↓↓↓

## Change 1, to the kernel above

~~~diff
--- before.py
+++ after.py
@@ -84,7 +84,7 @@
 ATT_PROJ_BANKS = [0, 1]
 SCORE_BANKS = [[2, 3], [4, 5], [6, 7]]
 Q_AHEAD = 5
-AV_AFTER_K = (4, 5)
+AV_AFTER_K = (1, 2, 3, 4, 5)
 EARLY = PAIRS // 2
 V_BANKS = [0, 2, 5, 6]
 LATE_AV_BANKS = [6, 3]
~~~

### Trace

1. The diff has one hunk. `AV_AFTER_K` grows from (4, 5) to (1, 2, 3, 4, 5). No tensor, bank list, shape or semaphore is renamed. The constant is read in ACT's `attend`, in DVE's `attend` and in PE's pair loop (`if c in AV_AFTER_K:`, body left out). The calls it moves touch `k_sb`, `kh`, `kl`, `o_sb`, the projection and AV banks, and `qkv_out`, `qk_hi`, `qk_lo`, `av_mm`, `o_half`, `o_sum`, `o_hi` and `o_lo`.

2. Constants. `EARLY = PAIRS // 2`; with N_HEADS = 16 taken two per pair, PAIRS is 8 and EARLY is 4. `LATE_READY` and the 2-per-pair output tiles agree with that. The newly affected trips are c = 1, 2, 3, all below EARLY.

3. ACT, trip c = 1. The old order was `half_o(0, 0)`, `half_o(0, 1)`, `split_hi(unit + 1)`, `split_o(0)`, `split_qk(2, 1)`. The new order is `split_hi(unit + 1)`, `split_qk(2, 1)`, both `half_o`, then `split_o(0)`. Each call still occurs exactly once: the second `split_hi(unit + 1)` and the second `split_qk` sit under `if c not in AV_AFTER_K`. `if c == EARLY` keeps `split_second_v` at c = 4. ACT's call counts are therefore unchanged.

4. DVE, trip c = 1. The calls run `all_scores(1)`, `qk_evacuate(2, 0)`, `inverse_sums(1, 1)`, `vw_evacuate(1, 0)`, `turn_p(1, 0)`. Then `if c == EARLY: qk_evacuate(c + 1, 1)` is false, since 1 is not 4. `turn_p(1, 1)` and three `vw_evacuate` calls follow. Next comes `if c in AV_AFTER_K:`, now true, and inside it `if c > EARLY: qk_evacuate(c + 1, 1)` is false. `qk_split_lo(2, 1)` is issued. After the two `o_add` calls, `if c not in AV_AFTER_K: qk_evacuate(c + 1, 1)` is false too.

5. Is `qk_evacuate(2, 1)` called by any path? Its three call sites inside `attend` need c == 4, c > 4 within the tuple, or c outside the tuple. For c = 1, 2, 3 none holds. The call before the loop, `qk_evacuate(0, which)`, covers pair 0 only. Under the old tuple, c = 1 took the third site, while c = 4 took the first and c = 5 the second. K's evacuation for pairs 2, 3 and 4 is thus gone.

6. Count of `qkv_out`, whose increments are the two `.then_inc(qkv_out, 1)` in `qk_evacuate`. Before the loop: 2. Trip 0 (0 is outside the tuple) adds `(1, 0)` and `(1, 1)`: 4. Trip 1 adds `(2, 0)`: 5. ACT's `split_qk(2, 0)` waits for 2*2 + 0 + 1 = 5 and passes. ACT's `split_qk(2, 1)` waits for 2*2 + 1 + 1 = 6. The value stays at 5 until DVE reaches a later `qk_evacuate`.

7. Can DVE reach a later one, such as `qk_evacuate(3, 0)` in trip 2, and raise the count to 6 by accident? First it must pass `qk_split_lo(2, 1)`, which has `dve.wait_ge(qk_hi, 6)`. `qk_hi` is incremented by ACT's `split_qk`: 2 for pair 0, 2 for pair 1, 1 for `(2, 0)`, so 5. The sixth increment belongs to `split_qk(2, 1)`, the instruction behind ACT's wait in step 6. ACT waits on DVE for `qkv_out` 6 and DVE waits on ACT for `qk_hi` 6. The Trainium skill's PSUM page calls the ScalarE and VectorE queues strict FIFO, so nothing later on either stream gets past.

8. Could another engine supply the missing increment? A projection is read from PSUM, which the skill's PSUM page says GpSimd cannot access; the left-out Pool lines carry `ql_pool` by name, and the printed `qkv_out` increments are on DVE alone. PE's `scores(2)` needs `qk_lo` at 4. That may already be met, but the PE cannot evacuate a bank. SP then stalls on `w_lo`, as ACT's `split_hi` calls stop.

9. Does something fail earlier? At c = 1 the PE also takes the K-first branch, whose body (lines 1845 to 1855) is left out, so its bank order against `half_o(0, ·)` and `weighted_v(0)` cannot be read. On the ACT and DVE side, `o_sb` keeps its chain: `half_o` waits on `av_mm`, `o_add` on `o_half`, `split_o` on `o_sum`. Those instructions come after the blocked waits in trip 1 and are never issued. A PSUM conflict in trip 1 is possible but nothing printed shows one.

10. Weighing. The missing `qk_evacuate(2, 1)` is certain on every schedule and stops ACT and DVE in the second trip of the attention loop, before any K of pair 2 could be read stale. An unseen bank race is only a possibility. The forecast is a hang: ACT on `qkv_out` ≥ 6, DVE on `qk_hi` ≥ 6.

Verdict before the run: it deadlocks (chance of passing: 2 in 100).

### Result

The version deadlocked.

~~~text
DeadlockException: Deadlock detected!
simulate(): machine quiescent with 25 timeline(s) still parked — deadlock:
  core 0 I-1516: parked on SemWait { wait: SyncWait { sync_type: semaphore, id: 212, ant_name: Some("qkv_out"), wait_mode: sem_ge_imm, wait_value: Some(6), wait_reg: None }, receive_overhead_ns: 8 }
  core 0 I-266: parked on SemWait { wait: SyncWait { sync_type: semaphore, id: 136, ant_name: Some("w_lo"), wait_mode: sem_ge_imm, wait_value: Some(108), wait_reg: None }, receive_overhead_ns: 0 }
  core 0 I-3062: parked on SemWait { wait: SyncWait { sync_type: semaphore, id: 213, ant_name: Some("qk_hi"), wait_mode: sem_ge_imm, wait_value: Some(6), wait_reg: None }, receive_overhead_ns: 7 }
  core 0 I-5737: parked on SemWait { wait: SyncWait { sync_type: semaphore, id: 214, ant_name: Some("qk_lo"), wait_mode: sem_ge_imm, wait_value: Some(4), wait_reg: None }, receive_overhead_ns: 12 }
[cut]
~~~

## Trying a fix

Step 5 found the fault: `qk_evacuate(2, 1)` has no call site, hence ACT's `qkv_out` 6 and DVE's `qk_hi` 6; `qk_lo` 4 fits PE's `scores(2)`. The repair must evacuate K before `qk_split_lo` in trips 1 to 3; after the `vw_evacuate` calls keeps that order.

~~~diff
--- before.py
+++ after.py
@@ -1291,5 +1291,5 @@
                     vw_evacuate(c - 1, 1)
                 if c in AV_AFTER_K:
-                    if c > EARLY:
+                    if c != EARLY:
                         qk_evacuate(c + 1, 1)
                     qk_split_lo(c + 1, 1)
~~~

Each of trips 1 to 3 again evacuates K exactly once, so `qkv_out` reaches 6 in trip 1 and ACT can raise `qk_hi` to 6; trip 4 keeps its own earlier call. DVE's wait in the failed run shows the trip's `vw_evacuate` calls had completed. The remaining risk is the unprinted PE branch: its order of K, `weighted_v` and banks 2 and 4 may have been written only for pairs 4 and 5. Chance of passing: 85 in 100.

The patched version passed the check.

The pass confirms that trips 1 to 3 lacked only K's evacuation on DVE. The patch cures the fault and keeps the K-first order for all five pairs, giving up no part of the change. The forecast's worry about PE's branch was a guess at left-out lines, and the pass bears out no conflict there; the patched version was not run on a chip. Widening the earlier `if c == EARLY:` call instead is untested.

↑↑↑
↓↓↓

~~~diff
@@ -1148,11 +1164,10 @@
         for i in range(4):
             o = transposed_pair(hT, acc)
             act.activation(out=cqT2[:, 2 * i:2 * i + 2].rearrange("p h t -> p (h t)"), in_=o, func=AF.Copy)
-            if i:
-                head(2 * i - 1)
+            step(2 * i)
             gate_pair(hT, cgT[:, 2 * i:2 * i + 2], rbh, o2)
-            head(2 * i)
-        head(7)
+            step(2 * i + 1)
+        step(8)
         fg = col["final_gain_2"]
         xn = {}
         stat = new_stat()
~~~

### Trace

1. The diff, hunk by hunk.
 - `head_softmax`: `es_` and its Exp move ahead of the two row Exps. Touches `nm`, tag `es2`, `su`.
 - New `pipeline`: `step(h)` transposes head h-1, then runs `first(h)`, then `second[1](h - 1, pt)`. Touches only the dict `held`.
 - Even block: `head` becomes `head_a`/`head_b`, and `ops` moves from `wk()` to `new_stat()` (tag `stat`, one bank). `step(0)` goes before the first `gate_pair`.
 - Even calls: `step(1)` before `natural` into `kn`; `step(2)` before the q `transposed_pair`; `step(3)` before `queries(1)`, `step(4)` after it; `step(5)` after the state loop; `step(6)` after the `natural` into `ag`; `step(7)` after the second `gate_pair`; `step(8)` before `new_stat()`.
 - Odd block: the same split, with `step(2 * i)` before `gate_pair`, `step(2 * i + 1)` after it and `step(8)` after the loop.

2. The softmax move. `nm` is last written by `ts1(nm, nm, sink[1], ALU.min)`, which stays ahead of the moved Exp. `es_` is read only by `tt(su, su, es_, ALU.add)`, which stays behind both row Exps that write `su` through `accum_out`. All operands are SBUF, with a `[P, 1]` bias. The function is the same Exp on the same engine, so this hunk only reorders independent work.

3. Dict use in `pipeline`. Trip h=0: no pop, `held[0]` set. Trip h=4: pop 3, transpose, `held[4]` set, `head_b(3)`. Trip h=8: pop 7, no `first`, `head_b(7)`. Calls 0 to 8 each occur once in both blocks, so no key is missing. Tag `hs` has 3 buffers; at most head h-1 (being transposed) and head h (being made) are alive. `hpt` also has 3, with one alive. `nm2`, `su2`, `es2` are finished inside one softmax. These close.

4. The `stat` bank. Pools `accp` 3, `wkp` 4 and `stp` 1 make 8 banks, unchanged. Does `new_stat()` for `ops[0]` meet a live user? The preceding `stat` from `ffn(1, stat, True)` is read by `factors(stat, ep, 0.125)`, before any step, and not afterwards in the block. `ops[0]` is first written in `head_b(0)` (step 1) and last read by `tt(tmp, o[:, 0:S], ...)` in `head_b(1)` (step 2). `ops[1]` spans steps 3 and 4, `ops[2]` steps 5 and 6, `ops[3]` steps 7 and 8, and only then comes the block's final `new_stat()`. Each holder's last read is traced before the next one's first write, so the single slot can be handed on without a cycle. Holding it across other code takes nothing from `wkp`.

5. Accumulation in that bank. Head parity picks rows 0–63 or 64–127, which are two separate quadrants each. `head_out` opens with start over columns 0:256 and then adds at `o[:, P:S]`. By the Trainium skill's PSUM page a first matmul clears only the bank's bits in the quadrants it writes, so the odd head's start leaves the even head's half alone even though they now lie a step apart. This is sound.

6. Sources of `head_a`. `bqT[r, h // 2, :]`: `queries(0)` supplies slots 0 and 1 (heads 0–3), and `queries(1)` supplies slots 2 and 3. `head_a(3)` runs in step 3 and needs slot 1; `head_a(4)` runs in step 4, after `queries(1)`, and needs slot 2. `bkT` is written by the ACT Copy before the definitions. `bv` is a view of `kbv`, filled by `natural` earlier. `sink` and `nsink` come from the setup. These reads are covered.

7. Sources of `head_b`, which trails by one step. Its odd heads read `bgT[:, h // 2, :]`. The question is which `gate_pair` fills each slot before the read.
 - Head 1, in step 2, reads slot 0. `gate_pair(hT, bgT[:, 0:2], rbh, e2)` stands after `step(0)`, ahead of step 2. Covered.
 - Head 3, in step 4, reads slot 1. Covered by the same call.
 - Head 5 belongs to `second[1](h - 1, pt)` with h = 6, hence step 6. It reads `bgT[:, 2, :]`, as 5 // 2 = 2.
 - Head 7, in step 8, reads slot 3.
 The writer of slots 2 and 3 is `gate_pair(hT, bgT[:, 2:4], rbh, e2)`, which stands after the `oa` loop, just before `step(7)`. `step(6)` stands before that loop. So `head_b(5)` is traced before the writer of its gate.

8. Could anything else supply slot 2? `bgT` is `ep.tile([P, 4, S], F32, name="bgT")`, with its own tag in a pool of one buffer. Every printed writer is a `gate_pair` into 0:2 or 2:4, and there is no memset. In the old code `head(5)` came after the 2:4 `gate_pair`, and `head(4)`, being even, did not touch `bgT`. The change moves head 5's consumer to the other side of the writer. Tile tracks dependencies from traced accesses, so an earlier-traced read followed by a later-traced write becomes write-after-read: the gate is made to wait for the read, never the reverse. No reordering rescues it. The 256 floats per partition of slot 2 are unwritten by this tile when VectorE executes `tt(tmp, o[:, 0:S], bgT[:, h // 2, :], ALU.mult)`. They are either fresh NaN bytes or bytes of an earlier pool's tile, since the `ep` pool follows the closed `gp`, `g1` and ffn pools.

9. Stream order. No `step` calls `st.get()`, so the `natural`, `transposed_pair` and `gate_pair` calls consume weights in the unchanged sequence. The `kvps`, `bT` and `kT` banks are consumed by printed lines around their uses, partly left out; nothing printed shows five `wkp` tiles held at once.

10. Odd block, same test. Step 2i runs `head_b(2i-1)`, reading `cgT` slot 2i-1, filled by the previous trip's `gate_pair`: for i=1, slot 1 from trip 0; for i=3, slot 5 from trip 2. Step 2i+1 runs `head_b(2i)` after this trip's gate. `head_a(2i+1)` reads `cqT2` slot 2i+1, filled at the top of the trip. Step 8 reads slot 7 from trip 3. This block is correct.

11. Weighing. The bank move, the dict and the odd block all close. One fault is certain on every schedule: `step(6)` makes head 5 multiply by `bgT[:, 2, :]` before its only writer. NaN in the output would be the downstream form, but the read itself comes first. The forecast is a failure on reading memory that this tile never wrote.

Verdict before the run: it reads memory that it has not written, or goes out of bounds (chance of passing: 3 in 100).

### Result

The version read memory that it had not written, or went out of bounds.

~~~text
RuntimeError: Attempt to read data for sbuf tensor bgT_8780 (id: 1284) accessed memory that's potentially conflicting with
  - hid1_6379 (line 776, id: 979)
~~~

↑↑↑

Filter the data above, keeping only lines that include the string "Touches".

 - `head_softmax`: `es_` and its Exp move ahead of the two row Exps. Touches `nm`, tag `es2`, `su`.
 - New `pipeline`: `step(h)` transposes head h-1, then runs `first(h)`, then `second[1](h - 1, pt)`. Touches only the dict `held`.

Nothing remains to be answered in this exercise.